Exercise aim: Word for word, transcribe the data below from the line with "16384 to 20480." to the line with "22528 to 23040;", keeping both of those lines.
======== Data for analysis ========
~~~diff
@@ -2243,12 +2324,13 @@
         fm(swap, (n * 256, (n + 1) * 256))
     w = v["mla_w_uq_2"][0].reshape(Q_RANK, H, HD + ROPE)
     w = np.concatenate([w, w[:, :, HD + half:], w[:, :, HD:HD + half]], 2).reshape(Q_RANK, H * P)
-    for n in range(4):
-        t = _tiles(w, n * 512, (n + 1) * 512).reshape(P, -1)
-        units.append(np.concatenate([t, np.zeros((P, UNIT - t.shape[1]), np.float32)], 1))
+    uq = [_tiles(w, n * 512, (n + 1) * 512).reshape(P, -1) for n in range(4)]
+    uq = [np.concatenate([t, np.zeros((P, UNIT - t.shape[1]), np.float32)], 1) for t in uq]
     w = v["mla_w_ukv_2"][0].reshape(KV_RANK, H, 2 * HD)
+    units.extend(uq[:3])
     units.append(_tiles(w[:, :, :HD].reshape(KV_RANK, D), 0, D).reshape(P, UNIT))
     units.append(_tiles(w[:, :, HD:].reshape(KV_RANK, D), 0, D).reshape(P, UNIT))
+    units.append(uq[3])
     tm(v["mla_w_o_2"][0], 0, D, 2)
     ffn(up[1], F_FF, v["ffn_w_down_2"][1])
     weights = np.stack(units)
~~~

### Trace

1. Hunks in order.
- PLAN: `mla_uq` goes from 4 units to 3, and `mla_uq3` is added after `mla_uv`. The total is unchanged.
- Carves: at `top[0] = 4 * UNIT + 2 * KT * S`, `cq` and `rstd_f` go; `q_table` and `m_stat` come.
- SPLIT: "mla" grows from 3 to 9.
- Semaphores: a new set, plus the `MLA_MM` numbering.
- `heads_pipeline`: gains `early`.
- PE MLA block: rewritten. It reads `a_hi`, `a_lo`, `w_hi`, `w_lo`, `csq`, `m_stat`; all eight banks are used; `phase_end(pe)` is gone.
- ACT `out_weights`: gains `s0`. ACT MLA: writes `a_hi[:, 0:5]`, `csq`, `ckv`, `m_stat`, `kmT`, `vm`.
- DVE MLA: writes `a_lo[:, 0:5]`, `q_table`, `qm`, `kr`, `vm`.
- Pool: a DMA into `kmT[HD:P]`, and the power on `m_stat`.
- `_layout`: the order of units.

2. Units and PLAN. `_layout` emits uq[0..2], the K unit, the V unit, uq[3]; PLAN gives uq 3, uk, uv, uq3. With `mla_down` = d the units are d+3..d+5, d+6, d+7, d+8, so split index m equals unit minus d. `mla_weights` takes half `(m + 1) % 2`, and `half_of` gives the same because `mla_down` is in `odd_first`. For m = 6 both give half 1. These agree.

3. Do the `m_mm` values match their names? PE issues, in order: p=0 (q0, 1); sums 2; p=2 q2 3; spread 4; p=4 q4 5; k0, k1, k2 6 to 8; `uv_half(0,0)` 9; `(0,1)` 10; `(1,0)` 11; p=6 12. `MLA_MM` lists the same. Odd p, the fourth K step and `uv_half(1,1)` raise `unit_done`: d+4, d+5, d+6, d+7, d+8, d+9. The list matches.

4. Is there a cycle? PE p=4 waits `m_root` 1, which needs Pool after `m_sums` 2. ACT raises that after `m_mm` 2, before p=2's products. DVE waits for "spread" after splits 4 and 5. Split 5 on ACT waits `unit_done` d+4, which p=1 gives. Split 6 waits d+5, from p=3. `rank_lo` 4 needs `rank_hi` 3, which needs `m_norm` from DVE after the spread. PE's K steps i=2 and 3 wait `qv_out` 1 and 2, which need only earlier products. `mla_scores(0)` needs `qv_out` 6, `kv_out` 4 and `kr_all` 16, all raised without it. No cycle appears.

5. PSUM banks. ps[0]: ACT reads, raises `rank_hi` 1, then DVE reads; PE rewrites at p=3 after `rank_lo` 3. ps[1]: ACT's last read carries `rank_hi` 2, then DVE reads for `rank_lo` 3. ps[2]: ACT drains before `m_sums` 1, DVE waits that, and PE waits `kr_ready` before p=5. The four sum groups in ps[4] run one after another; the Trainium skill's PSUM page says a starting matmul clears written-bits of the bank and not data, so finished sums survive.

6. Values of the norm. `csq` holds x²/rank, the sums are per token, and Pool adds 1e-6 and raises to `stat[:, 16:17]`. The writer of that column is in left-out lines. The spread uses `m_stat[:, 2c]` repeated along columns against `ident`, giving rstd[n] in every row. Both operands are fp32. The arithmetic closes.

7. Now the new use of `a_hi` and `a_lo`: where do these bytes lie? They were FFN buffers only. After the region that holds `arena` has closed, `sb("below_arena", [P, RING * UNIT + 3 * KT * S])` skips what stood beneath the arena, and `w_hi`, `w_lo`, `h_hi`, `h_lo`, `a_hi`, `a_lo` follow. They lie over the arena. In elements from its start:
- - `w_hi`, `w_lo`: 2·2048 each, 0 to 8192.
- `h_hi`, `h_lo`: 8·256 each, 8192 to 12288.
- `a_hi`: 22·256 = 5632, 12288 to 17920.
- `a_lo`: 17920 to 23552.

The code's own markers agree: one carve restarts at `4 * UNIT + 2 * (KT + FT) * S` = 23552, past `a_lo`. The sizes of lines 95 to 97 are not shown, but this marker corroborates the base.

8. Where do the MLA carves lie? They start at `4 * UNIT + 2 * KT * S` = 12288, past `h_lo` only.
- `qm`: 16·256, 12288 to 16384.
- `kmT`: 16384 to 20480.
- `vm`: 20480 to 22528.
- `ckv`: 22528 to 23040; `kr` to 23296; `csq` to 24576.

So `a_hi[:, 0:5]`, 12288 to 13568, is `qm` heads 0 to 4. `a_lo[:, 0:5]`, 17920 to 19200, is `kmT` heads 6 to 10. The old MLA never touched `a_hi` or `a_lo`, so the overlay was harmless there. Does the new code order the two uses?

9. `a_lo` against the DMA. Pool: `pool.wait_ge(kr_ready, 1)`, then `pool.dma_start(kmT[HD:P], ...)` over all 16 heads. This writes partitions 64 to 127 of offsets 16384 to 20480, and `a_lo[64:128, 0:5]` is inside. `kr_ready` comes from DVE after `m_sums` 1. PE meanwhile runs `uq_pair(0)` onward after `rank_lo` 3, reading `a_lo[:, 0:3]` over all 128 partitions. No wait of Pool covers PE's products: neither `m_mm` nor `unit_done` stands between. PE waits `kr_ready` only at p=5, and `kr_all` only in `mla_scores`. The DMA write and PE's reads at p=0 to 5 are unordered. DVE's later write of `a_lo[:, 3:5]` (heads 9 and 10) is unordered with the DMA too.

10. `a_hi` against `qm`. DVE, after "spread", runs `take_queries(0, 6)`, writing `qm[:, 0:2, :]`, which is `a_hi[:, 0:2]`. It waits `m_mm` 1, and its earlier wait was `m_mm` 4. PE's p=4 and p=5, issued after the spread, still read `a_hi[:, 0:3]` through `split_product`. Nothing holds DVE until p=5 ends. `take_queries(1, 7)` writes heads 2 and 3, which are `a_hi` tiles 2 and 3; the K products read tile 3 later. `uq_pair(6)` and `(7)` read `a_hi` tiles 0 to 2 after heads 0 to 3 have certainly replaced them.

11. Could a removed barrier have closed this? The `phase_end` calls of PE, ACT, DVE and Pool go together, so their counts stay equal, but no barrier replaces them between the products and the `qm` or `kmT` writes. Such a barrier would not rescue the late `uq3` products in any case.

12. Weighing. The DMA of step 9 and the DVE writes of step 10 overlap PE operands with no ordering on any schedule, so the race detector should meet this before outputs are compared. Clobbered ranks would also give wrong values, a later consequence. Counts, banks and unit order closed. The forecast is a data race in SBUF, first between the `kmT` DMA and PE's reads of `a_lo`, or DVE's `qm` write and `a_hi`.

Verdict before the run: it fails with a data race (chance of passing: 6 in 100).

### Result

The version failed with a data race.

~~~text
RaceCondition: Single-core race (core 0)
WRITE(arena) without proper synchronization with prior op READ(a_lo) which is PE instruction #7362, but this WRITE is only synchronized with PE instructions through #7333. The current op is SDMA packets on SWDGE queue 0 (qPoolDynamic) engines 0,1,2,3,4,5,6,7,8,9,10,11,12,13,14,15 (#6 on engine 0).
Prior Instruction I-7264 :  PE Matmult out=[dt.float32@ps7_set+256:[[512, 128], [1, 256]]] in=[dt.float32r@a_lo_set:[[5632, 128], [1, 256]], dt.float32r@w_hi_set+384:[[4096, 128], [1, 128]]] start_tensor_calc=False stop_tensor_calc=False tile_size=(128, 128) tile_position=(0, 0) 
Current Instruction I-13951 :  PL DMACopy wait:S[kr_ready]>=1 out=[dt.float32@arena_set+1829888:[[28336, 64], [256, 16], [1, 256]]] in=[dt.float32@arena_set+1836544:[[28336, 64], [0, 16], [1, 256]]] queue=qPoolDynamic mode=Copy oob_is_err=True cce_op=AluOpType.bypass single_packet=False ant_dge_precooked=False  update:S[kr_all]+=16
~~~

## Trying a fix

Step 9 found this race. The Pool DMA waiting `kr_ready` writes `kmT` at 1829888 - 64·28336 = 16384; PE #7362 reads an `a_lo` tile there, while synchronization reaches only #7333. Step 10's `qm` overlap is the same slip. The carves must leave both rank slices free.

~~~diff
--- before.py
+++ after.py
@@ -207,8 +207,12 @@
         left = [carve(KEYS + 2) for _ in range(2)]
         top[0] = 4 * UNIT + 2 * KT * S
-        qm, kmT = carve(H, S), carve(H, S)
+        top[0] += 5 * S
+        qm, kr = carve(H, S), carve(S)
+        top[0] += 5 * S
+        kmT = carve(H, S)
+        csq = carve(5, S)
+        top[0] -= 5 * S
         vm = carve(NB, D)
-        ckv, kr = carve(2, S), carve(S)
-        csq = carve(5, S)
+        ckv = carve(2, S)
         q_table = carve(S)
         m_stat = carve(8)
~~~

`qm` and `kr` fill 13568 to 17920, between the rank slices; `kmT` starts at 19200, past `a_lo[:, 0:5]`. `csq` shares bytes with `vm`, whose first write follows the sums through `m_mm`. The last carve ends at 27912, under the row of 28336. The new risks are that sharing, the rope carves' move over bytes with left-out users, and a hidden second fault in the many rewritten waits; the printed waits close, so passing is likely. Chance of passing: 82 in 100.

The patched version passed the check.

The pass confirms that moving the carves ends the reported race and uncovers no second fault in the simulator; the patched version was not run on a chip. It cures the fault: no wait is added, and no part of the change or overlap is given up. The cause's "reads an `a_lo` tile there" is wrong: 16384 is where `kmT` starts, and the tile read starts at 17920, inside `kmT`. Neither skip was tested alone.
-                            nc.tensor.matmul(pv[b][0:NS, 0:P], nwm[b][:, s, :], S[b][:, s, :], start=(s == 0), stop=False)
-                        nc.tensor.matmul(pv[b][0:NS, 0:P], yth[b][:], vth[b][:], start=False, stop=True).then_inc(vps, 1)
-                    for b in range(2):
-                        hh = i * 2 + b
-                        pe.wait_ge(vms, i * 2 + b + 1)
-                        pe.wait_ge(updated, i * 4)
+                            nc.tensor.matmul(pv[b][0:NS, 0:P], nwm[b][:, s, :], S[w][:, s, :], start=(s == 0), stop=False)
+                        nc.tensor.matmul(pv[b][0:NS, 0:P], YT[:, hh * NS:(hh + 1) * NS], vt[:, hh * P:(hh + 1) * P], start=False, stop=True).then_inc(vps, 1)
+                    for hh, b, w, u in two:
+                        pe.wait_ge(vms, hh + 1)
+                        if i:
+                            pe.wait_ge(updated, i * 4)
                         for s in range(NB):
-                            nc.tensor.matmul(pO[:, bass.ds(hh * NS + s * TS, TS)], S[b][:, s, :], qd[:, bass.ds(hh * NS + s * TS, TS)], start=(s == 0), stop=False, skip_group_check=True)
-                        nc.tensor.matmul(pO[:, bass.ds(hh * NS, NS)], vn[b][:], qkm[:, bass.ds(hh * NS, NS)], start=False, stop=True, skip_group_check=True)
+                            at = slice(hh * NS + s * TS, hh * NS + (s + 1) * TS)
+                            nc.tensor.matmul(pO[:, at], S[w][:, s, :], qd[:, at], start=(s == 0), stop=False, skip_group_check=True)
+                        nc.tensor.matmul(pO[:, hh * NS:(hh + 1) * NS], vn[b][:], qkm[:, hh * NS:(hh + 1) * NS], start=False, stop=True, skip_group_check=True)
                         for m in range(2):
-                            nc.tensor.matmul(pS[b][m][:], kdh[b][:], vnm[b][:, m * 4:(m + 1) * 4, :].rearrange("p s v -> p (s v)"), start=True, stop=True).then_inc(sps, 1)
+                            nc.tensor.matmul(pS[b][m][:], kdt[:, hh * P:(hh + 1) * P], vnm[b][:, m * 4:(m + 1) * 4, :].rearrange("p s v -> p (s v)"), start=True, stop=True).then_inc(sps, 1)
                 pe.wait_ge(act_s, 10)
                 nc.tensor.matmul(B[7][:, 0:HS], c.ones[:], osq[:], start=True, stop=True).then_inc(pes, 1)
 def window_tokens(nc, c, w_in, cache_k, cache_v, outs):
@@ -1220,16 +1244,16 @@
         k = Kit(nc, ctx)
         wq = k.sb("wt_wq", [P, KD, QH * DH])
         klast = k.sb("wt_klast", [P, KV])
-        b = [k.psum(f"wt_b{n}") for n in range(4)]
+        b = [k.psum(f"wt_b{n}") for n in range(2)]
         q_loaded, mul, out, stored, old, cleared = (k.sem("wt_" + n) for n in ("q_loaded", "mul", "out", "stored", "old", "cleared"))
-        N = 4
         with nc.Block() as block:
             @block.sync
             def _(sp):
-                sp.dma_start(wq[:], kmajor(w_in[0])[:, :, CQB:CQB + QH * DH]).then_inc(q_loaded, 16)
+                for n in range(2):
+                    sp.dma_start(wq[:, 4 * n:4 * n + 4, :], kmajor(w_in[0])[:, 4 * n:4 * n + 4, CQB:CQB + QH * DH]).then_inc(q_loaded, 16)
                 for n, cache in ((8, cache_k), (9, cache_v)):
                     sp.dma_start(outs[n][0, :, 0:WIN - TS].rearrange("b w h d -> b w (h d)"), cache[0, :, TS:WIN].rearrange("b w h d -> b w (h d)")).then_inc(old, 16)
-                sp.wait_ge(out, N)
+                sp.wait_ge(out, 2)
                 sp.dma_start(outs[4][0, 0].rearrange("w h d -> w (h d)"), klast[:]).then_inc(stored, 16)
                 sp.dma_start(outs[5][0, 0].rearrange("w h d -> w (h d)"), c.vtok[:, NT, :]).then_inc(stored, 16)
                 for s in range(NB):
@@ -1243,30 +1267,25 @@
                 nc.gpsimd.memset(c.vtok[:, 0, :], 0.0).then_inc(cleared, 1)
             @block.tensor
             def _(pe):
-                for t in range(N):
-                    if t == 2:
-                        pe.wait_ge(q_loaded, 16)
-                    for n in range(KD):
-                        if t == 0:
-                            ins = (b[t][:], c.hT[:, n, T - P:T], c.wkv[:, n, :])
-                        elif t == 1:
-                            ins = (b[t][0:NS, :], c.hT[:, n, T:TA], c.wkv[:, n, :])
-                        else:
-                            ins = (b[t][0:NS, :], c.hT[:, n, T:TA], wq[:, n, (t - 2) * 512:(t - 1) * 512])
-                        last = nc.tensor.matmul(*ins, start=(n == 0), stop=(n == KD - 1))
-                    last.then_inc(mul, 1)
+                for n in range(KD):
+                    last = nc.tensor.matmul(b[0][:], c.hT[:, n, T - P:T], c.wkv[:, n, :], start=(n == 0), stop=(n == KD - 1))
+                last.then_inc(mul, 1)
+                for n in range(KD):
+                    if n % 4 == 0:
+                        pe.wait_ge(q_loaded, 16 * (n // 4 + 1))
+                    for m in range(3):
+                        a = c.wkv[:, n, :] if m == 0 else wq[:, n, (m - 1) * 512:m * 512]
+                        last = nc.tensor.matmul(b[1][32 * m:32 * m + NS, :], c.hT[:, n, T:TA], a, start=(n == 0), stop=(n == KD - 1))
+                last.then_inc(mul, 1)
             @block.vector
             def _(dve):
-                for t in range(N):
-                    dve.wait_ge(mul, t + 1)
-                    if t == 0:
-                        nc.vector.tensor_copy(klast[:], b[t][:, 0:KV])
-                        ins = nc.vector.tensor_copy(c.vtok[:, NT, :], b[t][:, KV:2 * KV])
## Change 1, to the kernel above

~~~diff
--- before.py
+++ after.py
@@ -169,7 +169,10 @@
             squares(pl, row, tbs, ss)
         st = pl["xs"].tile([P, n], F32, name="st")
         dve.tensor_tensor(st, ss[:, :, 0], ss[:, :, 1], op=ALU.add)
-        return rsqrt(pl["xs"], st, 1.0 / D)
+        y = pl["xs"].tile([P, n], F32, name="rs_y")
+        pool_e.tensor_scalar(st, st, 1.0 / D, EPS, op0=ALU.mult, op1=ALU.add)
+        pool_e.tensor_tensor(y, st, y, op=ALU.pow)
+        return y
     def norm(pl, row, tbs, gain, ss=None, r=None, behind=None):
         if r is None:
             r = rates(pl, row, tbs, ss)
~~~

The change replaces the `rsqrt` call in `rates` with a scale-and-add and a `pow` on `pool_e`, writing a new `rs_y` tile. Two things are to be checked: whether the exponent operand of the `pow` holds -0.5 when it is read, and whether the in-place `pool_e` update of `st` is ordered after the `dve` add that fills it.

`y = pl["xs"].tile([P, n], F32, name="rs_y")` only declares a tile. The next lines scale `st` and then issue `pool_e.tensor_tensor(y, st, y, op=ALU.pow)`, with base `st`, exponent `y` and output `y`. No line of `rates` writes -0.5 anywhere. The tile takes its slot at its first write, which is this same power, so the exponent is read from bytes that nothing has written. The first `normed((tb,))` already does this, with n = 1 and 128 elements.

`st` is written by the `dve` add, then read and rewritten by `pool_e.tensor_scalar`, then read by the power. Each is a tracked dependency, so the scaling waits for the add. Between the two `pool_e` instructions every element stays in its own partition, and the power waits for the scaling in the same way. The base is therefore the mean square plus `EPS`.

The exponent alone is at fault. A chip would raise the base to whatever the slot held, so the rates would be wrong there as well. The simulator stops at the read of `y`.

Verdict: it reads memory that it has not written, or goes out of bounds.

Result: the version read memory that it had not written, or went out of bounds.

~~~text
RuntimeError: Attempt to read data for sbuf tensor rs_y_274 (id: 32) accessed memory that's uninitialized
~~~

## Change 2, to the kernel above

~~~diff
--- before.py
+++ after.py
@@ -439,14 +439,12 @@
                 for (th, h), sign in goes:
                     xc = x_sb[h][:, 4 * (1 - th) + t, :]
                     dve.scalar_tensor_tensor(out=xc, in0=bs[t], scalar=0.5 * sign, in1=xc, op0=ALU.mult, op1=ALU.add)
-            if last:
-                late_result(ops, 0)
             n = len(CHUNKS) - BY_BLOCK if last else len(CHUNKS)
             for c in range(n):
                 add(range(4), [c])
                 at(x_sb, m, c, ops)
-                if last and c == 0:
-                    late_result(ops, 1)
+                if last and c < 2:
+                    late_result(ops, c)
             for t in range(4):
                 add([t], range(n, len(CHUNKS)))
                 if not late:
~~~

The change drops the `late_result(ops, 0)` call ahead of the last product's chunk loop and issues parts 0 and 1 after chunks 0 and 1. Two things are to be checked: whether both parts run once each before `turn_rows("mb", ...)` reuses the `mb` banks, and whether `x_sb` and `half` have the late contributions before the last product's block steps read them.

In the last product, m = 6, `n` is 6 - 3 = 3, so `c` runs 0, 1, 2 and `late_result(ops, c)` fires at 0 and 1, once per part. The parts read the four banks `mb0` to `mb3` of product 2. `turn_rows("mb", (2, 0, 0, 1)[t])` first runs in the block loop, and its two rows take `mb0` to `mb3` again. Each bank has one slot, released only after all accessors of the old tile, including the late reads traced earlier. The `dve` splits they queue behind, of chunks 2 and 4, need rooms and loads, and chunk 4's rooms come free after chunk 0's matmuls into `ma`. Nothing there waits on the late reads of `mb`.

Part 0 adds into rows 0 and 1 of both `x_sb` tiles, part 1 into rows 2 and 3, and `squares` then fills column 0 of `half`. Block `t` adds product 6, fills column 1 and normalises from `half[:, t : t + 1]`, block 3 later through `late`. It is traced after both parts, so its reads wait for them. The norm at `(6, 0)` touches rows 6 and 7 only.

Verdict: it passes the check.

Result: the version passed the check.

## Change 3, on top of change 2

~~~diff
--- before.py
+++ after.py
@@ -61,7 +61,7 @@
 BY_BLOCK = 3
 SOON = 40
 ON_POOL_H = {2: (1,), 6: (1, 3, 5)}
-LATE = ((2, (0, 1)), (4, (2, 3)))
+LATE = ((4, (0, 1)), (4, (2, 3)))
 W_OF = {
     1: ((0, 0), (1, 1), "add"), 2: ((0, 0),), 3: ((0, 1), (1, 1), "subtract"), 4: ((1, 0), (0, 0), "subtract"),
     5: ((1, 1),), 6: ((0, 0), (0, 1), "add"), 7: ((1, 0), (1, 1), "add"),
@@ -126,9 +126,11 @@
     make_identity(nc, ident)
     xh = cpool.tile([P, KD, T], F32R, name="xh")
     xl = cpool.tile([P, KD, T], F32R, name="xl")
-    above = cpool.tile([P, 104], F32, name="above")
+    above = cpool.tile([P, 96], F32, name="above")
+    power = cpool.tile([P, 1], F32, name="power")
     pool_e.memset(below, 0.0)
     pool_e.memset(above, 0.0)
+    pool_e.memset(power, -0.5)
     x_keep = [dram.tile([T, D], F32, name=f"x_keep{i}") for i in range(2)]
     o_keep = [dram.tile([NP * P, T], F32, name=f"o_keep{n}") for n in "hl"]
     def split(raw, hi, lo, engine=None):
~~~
========
Solution:
- `kmT`: 16384 to 20480.
- `vm`: 20480 to 22528.
- `ckv`: 22528 to 23040; `kr` to 23296; `csq` to 24576.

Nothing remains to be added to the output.